Task to carry out. Below are some entries. Reproduce them word for word.

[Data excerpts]
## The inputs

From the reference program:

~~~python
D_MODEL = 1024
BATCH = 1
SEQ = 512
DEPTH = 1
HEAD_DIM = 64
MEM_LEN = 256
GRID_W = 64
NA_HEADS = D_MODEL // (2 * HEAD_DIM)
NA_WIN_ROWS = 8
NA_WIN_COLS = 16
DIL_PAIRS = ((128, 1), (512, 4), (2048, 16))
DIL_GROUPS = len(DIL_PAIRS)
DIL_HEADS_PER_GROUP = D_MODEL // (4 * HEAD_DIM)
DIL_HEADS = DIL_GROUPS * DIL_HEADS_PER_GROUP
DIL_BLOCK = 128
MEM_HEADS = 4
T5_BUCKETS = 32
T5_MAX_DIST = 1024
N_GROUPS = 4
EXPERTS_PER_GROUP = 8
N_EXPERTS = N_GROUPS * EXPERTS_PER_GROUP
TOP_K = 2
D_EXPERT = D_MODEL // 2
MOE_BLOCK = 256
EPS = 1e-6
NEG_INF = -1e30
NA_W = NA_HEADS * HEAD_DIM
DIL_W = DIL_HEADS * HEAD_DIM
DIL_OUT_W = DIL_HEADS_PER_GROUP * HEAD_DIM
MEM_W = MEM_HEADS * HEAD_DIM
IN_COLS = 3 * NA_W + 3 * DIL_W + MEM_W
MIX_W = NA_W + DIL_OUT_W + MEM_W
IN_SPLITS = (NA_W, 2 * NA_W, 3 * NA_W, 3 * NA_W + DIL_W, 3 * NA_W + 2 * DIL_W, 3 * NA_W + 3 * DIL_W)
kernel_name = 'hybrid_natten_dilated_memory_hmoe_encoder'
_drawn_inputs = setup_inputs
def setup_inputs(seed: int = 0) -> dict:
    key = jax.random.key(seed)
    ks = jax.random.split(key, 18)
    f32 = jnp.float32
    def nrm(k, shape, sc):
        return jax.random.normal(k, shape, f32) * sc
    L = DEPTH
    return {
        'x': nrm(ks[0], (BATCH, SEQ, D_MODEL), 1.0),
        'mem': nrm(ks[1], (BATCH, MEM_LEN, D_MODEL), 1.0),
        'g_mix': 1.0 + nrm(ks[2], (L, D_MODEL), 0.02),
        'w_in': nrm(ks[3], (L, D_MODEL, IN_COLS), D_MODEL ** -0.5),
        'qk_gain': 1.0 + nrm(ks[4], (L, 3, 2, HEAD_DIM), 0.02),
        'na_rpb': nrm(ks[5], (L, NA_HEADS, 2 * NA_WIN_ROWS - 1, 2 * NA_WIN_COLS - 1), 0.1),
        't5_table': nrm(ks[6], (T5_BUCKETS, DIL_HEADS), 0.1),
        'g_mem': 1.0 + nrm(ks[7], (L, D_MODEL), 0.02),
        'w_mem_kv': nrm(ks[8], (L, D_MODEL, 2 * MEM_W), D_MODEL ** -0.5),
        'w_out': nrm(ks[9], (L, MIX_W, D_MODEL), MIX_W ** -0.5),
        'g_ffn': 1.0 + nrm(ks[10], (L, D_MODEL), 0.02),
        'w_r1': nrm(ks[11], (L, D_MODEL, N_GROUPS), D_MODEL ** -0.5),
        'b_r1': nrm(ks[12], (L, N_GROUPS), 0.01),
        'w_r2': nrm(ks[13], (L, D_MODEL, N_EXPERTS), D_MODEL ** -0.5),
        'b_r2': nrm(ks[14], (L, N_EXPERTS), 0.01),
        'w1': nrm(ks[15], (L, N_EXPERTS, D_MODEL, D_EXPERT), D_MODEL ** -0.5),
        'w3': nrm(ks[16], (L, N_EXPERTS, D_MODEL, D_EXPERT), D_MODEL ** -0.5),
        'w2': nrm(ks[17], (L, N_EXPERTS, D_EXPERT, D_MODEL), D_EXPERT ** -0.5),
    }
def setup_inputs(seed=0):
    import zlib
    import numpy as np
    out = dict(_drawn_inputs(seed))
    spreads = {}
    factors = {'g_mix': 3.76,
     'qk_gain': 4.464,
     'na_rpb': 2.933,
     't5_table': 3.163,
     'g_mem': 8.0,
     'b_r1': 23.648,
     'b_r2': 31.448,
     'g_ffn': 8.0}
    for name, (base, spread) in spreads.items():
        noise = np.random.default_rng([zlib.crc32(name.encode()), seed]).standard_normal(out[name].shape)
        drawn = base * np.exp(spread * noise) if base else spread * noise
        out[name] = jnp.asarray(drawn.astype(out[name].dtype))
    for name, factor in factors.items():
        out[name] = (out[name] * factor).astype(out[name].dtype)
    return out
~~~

Answer to this exercise.
## The inputs

From the reference program:

~~~python
D_MODEL = 1024
BATCH = 1
SEQ = 512
DEPTH = 1
HEAD_DIM = 64
MEM_LEN = 256
GRID_W = 64
NA_HEADS = D_MODEL // (2 * HEAD_DIM)
NA_WIN_ROWS = 8
NA_WIN_COLS = 16
DIL_PAIRS = ((128, 1), (512, 4), (2048, 16))
DIL_GROUPS = len(DIL_PAIRS)
DIL_HEADS_PER_GROUP = D_MODEL // (4 * HEAD_DIM)
DIL_HEADS = DIL_GROUPS * DIL_HEADS_PER_GROUP
DIL_BLOCK = 128
MEM_HEADS = 4
T5_BUCKETS = 32
T5_MAX_DIST = 1024
N_GROUPS = 4
EXPERTS_PER_GROUP = 8
N_EXPERTS = N_GROUPS * EXPERTS_PER_GROUP
TOP_K = 2
D_EXPERT = D_MODEL // 2
MOE_BLOCK = 256
EPS = 1e-6
NEG_INF = -1e30
NA_W = NA_HEADS * HEAD_DIM
DIL_W = DIL_HEADS * HEAD_DIM
DIL_OUT_W = DIL_HEADS_PER_GROUP * HEAD_DIM
MEM_W = MEM_HEADS * HEAD_DIM
IN_COLS = 3 * NA_W + 3 * DIL_W + MEM_W
MIX_W = NA_W + DIL_OUT_W + MEM_W
IN_SPLITS = (NA_W, 2 * NA_W, 3 * NA_W, 3 * NA_W + DIL_W, 3 * NA_W + 2 * DIL_W, 3 * NA_W + 3 * DIL_W)
kernel_name = 'hybrid_natten_dilated_memory_hmoe_encoder'
_drawn_inputs = setup_inputs
def setup_inputs(seed: int = 0) -> dict:
    key = jax.random.key(seed)
    ks = jax.random.split(key, 18)
    f32 = jnp.float32
    def nrm(k, shape, sc):
        return jax.random.normal(k, shape, f32) * sc
    L = DEPTH
    return {
        'x': nrm(ks[0], (BATCH, SEQ, D_MODEL), 1.0),
        'mem': nrm(ks[1], (BATCH, MEM_LEN, D_MODEL), 1.0),
        'g_mix': 1.0 + nrm(ks[2], (L, D_MODEL), 0.02),
        'w_in': nrm(ks[3], (L, D_MODEL, IN_COLS), D_MODEL ** -0.5),
        'qk_gain': 1.0 + nrm(ks[4], (L, 3, 2, HEAD_DIM), 0.02),
        'na_rpb': nrm(ks[5], (L, NA_HEADS, 2 * NA_WIN_ROWS - 1, 2 * NA_WIN_COLS - 1), 0.1),
        't5_table': nrm(ks[6], (T5_BUCKETS, DIL_HEADS), 0.1),
        'g_mem': 1.0 + nrm(ks[7], (L, D_MODEL), 0.02),
        'w_mem_kv': nrm(ks[8], (L, D_MODEL, 2 * MEM_W), D_MODEL ** -0.5),
        'w_out': nrm(ks[9], (L, MIX_W, D_MODEL), MIX_W ** -0.5),
        'g_ffn': 1.0 + nrm(ks[10], (L, D_MODEL), 0.02),
        'w_r1': nrm(ks[11], (L, D_MODEL, N_GROUPS), D_MODEL ** -0.5),
        'b_r1': nrm(ks[12], (L, N_GROUPS), 0.01),
        'w_r2': nrm(ks[13], (L, D_MODEL, N_EXPERTS), D_MODEL ** -0.5),
        'b_r2': nrm(ks[14], (L, N_EXPERTS), 0.01),
        'w1': nrm(ks[15], (L, N_EXPERTS, D_MODEL, D_EXPERT), D_MODEL ** -0.5),
        'w3': nrm(ks[16], (L, N_EXPERTS, D_MODEL, D_EXPERT), D_MODEL ** -0.5),
        'w2': nrm(ks[17], (L, N_EXPERTS, D_EXPERT, D_MODEL), D_EXPERT ** -0.5),
    }
def setup_inputs(seed=0):
    import zlib
    import numpy as np
    out = dict(_drawn_inputs(seed))
    spreads = {}
    factors = {'g_mix': 3.76,
     'qk_gain': 4.464,
     'na_rpb': 2.933,
     't5_table': 3.163,
     'g_mem': 8.0,
     'b_r1': 23.648,
     'b_r2': 31.448,
     'g_ffn': 8.0}
    for name, (base, spread) in spreads.items():
        noise = np.random.default_rng([zlib.crc32(name.encode()), seed]).standard_normal(out[name].shape)
        drawn = base * np.exp(spread * noise) if base else spread * noise
        out[name] = jnp.asarray(drawn.astype(out[name].dtype))
    for name, factor in factors.items():
        out[name] = (out[name] * factor).astype(out[name].dtype)
    return out
~~~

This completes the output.